**GOAL OF THE EXERCISE:** For the entries below, the expected answer is the line with "1. The diff, in order.", the line with "2. Do the semaphore", and every line between them, exactly as written, and nothing more.

**RECORD SET:**
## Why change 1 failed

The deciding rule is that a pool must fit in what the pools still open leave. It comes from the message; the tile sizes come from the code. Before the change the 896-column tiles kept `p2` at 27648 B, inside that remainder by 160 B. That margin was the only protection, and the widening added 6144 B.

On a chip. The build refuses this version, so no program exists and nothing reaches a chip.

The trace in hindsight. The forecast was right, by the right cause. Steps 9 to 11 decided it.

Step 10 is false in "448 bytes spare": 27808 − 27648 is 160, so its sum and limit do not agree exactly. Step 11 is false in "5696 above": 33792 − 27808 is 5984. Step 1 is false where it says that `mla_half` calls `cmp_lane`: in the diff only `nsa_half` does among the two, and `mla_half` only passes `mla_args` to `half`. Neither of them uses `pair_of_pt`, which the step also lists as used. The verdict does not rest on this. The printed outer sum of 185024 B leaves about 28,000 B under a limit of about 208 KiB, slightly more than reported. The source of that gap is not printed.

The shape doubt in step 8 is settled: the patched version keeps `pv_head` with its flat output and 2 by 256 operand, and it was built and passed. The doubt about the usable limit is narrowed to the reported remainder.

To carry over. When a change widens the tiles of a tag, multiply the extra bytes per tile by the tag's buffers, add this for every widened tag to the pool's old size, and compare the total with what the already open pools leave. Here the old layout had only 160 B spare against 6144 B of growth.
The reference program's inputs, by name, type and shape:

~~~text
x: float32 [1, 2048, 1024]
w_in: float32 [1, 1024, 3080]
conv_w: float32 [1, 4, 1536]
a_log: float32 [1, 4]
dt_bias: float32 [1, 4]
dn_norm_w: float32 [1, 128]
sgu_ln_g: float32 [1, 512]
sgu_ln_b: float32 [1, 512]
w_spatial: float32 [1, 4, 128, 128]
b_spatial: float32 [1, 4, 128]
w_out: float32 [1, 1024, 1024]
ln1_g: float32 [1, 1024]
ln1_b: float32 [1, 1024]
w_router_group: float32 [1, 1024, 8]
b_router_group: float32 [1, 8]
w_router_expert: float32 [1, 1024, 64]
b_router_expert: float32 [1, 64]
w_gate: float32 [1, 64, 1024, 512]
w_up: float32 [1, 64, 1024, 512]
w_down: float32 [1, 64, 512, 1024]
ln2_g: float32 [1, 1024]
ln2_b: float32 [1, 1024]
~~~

--

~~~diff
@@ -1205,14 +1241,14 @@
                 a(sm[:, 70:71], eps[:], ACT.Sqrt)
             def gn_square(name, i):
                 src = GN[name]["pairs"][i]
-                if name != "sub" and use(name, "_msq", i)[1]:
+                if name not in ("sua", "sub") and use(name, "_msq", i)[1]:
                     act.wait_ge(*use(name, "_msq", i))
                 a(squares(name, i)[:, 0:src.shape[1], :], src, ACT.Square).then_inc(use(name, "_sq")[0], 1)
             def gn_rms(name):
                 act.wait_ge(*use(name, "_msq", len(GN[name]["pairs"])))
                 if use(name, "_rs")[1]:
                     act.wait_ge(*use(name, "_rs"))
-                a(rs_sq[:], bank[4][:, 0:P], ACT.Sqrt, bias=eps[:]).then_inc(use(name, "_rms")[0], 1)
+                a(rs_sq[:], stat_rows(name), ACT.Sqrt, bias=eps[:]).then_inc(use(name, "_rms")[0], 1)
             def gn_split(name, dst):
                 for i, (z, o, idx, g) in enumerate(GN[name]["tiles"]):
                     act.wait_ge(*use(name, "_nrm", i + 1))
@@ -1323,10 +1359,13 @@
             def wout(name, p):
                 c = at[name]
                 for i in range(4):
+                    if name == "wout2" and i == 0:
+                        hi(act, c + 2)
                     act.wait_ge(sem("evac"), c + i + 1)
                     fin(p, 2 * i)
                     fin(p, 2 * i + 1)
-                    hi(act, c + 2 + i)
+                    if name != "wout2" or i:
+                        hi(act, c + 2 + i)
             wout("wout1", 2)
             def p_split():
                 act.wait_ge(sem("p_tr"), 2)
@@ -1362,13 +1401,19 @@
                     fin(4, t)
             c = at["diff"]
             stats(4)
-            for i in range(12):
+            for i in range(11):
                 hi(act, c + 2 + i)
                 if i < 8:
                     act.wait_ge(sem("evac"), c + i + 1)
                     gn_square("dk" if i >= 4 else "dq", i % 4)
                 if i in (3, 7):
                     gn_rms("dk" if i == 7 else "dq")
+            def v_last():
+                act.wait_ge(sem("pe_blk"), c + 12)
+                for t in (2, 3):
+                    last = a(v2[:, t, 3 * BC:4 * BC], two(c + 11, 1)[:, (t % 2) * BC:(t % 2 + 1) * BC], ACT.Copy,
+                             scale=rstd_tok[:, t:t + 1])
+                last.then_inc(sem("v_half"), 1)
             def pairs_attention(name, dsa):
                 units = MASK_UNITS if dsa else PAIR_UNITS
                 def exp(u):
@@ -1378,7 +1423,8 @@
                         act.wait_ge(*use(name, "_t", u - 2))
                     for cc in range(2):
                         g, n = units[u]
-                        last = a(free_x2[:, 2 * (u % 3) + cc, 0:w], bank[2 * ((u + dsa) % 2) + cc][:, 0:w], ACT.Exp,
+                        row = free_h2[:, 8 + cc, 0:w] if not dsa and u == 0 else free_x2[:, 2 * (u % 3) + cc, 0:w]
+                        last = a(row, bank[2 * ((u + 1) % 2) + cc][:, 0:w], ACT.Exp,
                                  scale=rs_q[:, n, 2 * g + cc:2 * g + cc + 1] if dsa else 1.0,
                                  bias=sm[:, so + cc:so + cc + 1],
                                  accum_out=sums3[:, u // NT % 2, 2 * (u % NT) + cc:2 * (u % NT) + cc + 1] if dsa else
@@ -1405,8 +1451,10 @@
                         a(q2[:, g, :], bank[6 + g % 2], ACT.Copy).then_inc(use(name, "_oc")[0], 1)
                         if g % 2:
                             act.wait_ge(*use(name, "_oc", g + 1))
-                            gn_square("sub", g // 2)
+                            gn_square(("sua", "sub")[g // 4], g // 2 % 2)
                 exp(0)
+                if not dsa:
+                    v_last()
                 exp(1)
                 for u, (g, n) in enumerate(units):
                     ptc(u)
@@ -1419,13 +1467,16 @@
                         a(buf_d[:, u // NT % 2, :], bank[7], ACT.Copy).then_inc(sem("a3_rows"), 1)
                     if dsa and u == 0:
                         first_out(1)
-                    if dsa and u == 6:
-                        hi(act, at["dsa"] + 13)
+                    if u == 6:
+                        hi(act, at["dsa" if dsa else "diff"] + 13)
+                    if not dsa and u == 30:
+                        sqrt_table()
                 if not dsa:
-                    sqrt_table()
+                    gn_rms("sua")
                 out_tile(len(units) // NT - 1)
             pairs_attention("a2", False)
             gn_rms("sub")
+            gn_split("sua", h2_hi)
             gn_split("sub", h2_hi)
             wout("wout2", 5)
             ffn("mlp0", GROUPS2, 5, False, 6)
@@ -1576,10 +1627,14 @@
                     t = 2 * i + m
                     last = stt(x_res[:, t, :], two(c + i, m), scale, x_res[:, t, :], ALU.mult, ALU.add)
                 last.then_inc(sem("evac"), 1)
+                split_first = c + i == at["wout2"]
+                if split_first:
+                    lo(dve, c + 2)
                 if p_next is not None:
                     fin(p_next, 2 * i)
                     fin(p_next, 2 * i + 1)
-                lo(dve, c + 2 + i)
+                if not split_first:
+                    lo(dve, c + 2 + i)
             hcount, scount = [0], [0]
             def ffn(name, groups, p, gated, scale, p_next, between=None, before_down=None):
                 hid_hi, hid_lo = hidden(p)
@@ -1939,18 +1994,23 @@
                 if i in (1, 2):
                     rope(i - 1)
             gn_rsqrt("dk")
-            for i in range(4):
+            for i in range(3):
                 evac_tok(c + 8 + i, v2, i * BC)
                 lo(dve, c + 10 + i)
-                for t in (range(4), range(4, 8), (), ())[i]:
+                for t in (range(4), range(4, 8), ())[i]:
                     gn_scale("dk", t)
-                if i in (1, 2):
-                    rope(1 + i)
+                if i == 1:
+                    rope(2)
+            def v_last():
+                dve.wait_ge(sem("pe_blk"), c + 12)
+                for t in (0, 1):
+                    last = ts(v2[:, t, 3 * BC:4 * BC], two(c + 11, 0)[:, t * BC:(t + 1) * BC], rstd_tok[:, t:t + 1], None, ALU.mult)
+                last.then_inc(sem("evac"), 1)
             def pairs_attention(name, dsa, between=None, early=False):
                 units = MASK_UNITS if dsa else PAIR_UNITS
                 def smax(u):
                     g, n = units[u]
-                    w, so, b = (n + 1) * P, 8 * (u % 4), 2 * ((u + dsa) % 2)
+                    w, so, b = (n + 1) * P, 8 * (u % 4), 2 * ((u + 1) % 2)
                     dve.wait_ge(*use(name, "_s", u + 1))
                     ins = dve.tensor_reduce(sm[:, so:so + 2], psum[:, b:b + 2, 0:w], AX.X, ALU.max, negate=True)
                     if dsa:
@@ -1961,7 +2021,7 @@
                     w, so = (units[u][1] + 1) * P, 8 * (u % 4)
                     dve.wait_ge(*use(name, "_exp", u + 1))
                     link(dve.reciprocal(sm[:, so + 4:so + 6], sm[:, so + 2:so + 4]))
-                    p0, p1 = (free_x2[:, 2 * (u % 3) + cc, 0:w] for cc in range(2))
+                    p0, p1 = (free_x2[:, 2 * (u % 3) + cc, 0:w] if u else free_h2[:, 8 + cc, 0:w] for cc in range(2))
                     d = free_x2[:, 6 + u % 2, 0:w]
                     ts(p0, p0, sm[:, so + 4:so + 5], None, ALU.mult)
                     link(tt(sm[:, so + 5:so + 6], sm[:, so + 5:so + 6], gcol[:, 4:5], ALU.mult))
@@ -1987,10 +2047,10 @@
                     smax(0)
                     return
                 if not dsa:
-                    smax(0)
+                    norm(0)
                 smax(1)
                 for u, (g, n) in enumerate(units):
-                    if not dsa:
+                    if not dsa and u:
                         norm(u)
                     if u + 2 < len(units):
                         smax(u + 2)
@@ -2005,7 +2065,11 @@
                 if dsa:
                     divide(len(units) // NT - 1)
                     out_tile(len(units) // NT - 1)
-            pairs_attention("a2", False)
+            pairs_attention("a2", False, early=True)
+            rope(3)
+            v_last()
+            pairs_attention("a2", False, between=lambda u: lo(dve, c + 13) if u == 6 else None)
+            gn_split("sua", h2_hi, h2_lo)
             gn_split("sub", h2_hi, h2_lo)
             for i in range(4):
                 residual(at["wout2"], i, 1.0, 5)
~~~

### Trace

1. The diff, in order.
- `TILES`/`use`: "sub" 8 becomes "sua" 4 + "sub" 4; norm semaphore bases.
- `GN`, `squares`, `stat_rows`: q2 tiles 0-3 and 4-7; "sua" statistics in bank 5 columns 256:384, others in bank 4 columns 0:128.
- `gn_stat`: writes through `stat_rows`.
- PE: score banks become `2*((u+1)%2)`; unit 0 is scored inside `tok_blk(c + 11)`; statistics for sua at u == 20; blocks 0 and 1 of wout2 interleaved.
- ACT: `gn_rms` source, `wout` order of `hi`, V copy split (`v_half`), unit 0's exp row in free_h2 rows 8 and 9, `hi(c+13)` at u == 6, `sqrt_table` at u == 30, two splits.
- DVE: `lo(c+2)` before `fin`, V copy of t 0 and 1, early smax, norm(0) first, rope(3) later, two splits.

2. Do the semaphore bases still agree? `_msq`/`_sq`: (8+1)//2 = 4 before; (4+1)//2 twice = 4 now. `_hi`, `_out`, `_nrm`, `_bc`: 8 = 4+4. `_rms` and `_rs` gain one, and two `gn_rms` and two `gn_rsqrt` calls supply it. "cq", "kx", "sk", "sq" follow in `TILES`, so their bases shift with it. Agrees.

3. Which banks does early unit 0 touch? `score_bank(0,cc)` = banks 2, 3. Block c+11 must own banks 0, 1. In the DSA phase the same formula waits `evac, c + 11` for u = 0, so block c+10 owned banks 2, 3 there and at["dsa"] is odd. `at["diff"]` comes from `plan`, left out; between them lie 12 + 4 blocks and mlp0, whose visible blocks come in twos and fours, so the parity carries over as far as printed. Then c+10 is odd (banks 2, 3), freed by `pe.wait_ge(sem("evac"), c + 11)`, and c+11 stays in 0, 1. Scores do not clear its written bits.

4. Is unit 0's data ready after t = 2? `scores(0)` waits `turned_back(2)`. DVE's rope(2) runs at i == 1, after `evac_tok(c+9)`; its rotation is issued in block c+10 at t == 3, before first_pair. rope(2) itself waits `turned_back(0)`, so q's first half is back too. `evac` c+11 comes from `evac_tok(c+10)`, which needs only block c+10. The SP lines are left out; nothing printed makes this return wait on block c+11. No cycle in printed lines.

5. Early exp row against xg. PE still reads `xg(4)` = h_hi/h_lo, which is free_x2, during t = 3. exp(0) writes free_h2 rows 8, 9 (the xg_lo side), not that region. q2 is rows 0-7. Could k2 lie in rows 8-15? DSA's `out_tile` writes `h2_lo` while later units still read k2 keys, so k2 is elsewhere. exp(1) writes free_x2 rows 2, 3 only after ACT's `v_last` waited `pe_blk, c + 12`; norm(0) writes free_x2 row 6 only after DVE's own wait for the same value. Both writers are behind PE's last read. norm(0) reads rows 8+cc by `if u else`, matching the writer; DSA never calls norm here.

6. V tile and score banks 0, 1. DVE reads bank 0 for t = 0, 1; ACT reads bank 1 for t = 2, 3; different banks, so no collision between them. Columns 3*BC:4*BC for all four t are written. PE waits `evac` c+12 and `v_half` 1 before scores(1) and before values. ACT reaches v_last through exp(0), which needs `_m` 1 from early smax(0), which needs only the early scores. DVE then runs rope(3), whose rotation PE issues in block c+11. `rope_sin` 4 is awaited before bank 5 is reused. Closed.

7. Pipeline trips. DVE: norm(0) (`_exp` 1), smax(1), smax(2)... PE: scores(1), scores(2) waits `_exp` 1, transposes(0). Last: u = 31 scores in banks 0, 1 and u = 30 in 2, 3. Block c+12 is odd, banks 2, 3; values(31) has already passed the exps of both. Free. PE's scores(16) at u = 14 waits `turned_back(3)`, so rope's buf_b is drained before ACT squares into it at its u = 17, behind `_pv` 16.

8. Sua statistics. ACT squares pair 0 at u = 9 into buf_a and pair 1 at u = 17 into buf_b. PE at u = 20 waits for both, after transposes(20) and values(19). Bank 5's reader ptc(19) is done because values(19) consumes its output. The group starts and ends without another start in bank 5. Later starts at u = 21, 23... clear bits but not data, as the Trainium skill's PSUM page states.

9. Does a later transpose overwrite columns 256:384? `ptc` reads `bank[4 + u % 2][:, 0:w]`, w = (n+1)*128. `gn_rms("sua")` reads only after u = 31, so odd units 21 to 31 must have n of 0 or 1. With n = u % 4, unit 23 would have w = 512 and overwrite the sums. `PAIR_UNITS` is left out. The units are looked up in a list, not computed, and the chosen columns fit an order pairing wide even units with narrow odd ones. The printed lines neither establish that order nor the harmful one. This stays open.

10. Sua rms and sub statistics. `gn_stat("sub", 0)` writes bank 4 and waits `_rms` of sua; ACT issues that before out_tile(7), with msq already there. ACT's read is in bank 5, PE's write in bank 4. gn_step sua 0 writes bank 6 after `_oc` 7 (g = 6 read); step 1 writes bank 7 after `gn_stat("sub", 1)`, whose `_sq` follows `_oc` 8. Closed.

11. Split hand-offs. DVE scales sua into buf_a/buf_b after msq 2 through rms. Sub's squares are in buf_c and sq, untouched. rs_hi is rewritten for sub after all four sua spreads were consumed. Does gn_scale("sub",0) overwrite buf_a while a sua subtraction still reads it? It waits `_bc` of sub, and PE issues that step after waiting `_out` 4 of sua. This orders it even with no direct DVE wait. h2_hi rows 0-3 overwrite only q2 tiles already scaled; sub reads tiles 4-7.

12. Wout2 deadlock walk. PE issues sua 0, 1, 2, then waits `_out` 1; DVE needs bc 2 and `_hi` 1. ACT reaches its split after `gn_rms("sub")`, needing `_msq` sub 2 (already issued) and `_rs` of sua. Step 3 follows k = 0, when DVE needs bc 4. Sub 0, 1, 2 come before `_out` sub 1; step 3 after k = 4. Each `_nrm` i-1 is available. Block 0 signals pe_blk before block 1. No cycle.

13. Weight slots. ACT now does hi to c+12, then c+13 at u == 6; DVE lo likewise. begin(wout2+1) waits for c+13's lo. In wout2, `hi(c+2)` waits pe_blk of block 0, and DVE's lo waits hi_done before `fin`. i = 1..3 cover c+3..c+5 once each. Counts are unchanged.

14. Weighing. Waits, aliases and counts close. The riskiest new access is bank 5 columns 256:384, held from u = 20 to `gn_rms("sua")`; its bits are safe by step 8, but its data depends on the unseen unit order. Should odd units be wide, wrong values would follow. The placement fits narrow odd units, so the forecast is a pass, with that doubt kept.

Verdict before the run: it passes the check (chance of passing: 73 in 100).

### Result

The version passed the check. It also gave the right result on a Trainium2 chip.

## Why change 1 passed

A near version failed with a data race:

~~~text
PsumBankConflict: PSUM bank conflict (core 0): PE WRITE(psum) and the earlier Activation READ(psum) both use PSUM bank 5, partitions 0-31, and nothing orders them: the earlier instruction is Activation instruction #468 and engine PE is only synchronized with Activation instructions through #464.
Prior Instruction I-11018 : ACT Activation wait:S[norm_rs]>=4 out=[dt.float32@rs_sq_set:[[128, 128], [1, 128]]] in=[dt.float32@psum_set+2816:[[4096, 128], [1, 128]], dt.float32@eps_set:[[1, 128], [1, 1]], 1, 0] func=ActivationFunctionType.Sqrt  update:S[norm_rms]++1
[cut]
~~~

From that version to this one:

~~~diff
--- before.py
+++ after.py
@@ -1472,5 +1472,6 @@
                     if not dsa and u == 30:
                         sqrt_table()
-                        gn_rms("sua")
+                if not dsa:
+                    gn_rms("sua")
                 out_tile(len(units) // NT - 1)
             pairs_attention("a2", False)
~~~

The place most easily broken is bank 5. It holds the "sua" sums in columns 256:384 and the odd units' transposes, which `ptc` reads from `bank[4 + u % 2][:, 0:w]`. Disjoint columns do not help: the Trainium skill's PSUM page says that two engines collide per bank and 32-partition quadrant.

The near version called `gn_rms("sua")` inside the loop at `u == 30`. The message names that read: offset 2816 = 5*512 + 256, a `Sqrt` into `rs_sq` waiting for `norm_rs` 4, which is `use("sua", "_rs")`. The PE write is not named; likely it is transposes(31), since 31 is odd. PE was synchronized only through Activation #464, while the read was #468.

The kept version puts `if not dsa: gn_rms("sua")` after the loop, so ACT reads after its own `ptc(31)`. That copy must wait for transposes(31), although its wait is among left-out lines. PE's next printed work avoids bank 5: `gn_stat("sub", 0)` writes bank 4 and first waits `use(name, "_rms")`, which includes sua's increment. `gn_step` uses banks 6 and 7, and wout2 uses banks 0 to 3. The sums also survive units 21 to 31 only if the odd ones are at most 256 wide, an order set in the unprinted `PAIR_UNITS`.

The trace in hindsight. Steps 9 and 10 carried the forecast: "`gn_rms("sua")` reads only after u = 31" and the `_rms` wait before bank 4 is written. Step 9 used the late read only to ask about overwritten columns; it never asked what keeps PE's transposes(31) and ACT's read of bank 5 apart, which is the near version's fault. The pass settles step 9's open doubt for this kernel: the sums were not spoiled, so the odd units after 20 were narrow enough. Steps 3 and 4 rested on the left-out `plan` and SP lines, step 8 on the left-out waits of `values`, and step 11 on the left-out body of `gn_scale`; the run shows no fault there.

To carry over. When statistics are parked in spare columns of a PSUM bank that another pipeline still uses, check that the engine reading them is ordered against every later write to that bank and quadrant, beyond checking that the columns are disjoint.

**SOLUTION TO THE PROBLEM:**
1. The diff, in order.
- `TILES`/`use`: "sub" 8 becomes "sua" 4 + "sub" 4; norm semaphore bases.
- `GN`, `squares`, `stat_rows`: q2 tiles 0-3 and 4-7; "sua" statistics in bank 5 columns 256:384, others in bank 4 columns 0:128.
- `gn_stat`: writes through `stat_rows`.
- PE: score banks become `2*((u+1)%2)`; unit 0 is scored inside `tok_blk(c + 11)`; statistics for sua at u == 20; blocks 0 and 1 of wout2 interleaved.
- ACT: `gn_rms` source, `wout` order of `hi`, V copy split (`v_half`), unit 0's exp row in free_h2 rows 8 and 9, `hi(c+13)` at u == 6, `sqrt_table` at u == 30, two splits.
- DVE: `lo(c+2)` before `fin`, V copy of t 0 and 1, early smax, norm(0) first, rope(3) later, two splits.

2. Do the semaphore bases still agree? `_msq`/`_sq`: (8+1)//2 = 4 before; (4+1)//2 twice = 4 now. `_hi`, `_out`, `_nrm`, `_bc`: 8 = 4+4. `_rms` and `_rs` gain one, and two `gn_rms` and two `gn_rsqrt` calls supply it. "cq", "kx", "sk", "sq" follow in `TILES`, so their bases shift with it. Agrees.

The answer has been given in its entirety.